Extracted data entries
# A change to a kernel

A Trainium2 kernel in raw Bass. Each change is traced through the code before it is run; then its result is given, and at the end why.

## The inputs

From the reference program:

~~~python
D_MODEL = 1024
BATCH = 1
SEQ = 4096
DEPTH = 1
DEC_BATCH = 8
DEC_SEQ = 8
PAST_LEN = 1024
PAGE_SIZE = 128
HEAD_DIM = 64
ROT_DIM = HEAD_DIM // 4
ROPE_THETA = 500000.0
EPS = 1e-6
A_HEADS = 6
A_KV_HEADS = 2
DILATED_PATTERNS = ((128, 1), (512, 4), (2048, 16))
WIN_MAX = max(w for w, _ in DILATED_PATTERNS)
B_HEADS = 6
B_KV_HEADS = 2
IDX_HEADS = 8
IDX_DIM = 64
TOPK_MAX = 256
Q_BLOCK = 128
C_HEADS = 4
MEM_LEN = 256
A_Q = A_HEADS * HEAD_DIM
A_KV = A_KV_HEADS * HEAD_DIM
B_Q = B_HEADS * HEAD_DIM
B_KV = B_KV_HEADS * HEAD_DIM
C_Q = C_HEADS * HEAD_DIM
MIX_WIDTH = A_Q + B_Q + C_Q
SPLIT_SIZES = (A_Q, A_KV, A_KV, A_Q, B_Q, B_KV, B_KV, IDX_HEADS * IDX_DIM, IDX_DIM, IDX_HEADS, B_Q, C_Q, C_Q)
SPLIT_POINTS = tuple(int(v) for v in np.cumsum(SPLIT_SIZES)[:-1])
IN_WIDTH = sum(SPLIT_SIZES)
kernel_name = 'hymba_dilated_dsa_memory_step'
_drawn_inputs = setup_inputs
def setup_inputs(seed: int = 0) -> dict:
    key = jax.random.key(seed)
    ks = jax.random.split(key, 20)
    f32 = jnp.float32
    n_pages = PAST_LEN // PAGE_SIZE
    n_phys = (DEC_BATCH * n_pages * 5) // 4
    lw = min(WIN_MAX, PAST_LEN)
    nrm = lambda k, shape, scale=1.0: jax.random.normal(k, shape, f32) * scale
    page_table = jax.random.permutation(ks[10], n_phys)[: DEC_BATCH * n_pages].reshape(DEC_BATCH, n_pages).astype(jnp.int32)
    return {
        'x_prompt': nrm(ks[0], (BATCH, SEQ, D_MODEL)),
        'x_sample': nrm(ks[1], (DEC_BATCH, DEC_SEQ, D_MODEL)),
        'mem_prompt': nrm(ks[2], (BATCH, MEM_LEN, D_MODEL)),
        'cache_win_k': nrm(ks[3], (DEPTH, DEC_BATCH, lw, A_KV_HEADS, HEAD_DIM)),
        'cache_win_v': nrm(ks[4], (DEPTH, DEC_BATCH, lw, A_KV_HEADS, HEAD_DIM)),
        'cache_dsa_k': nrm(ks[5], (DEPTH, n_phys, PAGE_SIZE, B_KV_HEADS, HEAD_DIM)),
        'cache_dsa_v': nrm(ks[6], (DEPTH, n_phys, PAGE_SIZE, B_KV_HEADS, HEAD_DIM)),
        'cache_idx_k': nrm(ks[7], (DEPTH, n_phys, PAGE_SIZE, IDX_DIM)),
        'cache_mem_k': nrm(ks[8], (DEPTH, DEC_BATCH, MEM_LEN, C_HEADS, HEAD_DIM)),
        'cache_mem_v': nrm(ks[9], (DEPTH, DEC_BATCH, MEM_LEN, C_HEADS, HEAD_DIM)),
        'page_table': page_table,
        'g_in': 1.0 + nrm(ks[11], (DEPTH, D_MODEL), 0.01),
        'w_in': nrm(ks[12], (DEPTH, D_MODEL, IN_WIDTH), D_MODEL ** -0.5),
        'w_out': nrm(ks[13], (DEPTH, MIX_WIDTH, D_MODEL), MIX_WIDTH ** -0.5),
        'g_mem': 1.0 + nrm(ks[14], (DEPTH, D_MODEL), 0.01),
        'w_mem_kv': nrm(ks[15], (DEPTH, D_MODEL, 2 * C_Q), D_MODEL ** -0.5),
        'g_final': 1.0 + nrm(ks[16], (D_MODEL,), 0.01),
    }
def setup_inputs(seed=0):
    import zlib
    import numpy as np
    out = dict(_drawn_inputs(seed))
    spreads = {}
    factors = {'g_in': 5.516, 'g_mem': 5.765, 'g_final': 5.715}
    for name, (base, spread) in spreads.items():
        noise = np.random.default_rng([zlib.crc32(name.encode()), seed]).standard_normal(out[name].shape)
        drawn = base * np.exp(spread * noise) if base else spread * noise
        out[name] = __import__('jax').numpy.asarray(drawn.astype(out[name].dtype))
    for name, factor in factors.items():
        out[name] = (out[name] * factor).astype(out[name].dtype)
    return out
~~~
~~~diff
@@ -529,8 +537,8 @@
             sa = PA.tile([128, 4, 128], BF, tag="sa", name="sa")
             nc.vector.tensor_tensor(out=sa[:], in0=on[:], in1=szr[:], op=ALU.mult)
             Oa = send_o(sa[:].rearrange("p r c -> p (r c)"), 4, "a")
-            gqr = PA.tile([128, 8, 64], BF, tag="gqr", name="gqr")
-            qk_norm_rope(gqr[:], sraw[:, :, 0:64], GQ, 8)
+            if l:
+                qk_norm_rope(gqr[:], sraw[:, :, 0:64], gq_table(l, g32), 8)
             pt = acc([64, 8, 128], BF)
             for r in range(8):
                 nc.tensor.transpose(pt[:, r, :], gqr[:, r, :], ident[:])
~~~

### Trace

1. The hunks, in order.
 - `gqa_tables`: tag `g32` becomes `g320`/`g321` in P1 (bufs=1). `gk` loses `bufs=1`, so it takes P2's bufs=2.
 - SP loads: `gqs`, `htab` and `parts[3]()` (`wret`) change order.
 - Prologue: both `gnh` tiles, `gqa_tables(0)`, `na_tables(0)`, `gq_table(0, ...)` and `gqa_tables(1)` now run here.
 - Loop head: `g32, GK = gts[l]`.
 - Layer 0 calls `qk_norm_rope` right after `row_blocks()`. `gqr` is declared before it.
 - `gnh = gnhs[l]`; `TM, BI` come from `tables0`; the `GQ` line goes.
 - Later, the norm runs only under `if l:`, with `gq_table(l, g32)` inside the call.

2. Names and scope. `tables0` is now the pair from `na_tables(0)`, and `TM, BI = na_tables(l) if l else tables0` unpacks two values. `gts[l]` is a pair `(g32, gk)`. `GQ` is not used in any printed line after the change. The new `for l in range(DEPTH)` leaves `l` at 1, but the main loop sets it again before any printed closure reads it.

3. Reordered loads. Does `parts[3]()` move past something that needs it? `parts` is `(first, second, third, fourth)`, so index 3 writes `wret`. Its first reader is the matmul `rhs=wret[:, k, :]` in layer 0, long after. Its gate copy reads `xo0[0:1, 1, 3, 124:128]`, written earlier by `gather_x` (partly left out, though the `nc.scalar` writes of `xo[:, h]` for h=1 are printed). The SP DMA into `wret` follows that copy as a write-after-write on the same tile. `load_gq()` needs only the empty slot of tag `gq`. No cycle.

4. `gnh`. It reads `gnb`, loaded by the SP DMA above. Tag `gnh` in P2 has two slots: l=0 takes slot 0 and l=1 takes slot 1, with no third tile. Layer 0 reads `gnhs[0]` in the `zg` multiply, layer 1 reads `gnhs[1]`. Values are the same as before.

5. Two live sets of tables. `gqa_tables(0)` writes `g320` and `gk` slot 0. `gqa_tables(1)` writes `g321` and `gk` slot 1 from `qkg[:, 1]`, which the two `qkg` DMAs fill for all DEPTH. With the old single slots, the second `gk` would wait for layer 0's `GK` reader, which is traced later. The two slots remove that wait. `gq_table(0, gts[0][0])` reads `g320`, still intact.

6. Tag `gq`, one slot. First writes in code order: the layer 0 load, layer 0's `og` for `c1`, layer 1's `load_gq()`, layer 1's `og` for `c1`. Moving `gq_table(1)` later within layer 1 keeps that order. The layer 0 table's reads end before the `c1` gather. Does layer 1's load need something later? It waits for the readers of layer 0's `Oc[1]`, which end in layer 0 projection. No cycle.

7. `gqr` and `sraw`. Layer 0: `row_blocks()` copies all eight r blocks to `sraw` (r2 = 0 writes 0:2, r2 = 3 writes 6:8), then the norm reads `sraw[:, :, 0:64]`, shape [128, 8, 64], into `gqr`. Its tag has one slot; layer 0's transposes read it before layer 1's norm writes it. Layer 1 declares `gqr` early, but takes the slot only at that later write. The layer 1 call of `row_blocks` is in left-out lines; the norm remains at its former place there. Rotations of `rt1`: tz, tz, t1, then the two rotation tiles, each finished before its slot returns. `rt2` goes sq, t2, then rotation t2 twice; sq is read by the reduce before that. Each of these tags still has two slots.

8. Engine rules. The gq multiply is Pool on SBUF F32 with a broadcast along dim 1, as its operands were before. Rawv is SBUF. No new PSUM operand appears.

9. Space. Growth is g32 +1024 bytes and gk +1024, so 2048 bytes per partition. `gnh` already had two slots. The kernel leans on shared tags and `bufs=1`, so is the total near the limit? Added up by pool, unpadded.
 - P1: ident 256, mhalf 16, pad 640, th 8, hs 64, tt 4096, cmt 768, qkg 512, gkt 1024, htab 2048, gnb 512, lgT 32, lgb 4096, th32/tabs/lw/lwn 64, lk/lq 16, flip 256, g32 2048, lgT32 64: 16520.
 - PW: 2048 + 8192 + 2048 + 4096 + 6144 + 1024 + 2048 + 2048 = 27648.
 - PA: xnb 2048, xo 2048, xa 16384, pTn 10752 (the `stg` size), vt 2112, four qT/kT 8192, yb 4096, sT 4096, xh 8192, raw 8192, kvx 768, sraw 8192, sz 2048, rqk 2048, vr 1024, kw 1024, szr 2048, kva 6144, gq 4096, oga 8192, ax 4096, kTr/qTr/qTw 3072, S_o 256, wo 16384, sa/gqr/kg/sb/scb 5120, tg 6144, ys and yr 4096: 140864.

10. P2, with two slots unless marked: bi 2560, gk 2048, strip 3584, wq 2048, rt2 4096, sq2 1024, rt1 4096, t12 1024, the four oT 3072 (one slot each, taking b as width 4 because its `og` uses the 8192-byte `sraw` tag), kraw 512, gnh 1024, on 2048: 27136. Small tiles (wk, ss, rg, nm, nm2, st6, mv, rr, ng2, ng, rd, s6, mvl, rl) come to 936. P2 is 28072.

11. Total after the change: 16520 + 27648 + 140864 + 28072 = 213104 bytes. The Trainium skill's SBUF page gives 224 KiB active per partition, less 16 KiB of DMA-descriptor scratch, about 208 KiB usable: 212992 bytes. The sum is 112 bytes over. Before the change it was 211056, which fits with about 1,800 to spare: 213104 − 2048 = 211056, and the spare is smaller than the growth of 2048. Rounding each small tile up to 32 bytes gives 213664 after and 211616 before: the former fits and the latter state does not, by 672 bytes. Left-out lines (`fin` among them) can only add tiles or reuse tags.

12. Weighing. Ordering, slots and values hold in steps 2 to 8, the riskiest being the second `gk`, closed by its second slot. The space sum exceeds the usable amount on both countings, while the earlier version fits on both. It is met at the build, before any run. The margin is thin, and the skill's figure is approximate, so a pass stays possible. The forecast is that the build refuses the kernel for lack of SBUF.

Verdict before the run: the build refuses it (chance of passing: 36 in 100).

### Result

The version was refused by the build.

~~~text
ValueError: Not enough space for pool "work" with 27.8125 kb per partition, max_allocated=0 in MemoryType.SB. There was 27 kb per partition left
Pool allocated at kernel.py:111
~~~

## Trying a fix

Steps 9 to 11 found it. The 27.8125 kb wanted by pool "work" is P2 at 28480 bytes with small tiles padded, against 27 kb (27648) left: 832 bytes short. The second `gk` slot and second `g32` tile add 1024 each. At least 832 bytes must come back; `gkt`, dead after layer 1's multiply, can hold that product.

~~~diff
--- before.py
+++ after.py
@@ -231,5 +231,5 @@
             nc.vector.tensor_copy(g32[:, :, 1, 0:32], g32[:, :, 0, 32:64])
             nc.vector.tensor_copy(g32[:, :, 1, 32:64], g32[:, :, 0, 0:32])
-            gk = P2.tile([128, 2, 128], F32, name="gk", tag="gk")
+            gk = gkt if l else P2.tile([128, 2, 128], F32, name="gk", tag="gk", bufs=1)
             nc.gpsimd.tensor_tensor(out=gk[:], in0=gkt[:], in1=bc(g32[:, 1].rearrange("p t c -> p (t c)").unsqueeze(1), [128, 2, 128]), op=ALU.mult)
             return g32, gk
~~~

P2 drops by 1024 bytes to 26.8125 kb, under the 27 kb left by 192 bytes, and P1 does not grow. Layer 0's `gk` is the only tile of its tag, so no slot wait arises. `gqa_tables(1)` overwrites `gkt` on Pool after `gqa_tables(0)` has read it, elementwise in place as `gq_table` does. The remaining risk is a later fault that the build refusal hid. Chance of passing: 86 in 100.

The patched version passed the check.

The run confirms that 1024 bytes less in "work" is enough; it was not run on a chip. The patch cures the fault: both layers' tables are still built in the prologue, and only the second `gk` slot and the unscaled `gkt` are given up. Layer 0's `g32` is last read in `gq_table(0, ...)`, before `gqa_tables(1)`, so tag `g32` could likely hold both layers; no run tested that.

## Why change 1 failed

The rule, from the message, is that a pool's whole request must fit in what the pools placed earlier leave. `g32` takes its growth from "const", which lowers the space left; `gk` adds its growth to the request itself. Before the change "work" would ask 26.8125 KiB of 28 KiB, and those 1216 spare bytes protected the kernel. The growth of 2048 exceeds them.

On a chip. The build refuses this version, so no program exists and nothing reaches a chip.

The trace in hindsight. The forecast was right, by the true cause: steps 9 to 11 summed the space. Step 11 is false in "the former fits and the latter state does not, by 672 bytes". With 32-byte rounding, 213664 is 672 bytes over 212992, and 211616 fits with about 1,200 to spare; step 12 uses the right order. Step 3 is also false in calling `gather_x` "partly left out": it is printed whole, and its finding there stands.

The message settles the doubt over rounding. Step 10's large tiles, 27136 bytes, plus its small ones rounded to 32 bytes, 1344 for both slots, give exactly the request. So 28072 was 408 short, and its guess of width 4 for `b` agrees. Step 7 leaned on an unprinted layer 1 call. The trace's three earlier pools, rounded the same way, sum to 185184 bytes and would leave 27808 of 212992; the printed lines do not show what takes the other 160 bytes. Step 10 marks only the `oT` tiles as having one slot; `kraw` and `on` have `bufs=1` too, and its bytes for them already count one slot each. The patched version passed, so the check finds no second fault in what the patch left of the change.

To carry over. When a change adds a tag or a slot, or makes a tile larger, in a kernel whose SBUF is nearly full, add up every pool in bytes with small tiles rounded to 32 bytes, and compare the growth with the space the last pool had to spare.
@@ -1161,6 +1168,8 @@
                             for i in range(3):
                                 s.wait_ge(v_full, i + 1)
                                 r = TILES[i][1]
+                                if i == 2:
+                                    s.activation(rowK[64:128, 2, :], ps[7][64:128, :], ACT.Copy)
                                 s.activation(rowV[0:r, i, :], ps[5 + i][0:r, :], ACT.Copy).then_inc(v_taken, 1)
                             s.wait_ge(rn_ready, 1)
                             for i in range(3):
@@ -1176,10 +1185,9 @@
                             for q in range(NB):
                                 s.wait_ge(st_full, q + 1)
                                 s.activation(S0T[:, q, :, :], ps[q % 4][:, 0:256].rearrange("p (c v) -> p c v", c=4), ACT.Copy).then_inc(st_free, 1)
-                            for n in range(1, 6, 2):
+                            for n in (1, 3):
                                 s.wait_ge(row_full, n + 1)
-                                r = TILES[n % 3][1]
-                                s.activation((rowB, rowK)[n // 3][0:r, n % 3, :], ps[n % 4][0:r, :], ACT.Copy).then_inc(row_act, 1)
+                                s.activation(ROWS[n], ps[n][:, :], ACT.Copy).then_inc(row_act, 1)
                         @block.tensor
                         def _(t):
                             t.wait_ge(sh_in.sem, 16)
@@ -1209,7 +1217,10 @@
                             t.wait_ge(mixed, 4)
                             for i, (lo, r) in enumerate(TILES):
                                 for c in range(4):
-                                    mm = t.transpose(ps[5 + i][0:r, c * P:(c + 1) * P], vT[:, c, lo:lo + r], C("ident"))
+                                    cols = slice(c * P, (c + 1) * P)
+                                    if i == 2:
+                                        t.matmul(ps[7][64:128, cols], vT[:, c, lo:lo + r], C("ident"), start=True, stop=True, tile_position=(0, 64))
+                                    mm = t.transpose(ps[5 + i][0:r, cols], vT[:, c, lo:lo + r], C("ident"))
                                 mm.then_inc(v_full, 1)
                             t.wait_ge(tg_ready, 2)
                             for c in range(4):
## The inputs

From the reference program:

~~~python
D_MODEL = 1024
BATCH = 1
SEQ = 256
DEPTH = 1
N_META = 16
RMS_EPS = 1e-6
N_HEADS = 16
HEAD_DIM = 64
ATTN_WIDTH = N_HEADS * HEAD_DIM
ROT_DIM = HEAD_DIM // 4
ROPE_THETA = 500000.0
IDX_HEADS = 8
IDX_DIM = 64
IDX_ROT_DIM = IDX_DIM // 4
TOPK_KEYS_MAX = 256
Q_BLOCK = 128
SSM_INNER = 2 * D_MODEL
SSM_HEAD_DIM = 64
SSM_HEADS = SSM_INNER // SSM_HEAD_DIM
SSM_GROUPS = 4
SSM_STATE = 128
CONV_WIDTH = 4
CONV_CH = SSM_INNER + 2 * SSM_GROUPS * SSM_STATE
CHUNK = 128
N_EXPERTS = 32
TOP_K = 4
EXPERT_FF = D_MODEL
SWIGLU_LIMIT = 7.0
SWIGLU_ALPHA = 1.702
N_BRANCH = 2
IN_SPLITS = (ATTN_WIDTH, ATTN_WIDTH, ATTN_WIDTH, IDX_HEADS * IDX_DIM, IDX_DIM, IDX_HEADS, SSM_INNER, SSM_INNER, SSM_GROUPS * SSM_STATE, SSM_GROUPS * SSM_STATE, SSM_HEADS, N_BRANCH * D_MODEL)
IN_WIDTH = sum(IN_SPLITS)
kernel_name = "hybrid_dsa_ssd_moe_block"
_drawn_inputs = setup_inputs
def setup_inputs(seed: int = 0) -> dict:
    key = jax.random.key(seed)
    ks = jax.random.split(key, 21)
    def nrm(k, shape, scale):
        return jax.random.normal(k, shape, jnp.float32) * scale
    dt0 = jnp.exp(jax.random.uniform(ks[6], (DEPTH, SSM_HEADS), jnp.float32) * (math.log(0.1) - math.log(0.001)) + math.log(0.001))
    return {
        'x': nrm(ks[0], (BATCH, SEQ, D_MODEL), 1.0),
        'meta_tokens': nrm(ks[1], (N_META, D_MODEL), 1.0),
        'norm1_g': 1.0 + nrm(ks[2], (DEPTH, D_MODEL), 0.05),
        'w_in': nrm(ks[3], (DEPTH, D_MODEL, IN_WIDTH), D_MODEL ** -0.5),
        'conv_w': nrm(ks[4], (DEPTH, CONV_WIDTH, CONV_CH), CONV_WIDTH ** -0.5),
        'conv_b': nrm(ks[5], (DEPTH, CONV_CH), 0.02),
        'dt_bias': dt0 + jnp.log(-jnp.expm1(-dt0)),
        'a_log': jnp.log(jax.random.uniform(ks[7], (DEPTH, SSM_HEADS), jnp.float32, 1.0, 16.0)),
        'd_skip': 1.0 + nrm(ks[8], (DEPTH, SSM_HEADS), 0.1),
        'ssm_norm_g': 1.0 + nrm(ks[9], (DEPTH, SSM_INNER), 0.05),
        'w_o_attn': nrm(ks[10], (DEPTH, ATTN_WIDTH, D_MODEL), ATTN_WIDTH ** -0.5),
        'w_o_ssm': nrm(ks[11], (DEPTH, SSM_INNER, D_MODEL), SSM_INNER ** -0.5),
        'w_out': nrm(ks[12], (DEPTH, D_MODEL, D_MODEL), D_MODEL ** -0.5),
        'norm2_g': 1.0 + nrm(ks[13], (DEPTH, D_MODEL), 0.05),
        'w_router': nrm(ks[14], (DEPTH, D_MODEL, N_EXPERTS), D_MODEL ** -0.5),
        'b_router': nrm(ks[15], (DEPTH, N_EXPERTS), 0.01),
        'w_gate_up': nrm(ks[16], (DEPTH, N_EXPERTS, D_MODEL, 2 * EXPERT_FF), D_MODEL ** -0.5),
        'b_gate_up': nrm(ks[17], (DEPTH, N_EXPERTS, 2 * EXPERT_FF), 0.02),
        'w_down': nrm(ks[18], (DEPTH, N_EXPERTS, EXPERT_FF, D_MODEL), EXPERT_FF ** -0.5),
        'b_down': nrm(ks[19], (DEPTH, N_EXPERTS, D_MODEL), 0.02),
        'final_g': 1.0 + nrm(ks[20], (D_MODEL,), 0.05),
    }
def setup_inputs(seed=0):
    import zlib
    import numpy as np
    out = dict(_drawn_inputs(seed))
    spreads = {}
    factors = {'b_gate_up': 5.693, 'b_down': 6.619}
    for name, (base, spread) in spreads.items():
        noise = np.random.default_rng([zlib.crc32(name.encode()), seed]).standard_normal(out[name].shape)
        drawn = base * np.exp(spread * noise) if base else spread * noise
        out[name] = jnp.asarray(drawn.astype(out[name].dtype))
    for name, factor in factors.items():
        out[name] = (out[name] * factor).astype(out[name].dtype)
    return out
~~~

• _Problem description_: Could you restate, word for word, the lines above from the one with "- PA: xnb 2048, xo" to the one with "11. Total after", both included?

• _Output for this task_:
 - PA: xnb 2048, xo 2048, xa 16384, pTn 10752 (the `stg` size), vt 2112, four qT/kT 8192, yb 4096, sT 4096, xh 8192, raw 8192, kvx 768, sraw 8192, sz 2048, rqk 2048, vr 1024, kw 1024, szr 2048, kva 6144, gq 4096, oga 8192, ax 4096, kTr/qTr/qTw 3072, S_o 256, wo 16384, sa/gqr/kg/sb/scb 5120, tg 6144, ys and yr 4096: 140864.

10. P2, with two slots unless marked: bi 2560, gk 2048, strip 3584, wq 2048, rt2 4096, sq2 1024, rt1 4096, t12 1024, the four oT 3072 (one slot each, taking b as width 4 because its `og` uses the 8192-byte `sraw` tag), kraw 512, gnh 1024, on 2048: 27136. Small tiles (wk, ss, rg, nm, nm2, st6, mv, rr, ng2, ng, rd, s6, mvl, rl) come to 936. P2 is 28072.

11. Total after the change: 16520 + 27648 + 140864 + 28072 = 213104 bytes. The Trainium skill's SBUF page gives 224 KiB active per partition, less 16 KiB of DMA-descriptor scratch, about 208 KiB usable: 212992 bytes. The sum is 112 bytes over. Before the change it was 211056, which fits with about 1,800 to spare: 213104 − 2048 = 211056, and the spare is smaller than the growth of 2048. Rounding each small tile up to 32 bytes gives 213664 after and 211616 before: the former fits and the latter state does not, by 672 bytes. Left-out lines (`fin` among them) can only add tiles or reuse tags.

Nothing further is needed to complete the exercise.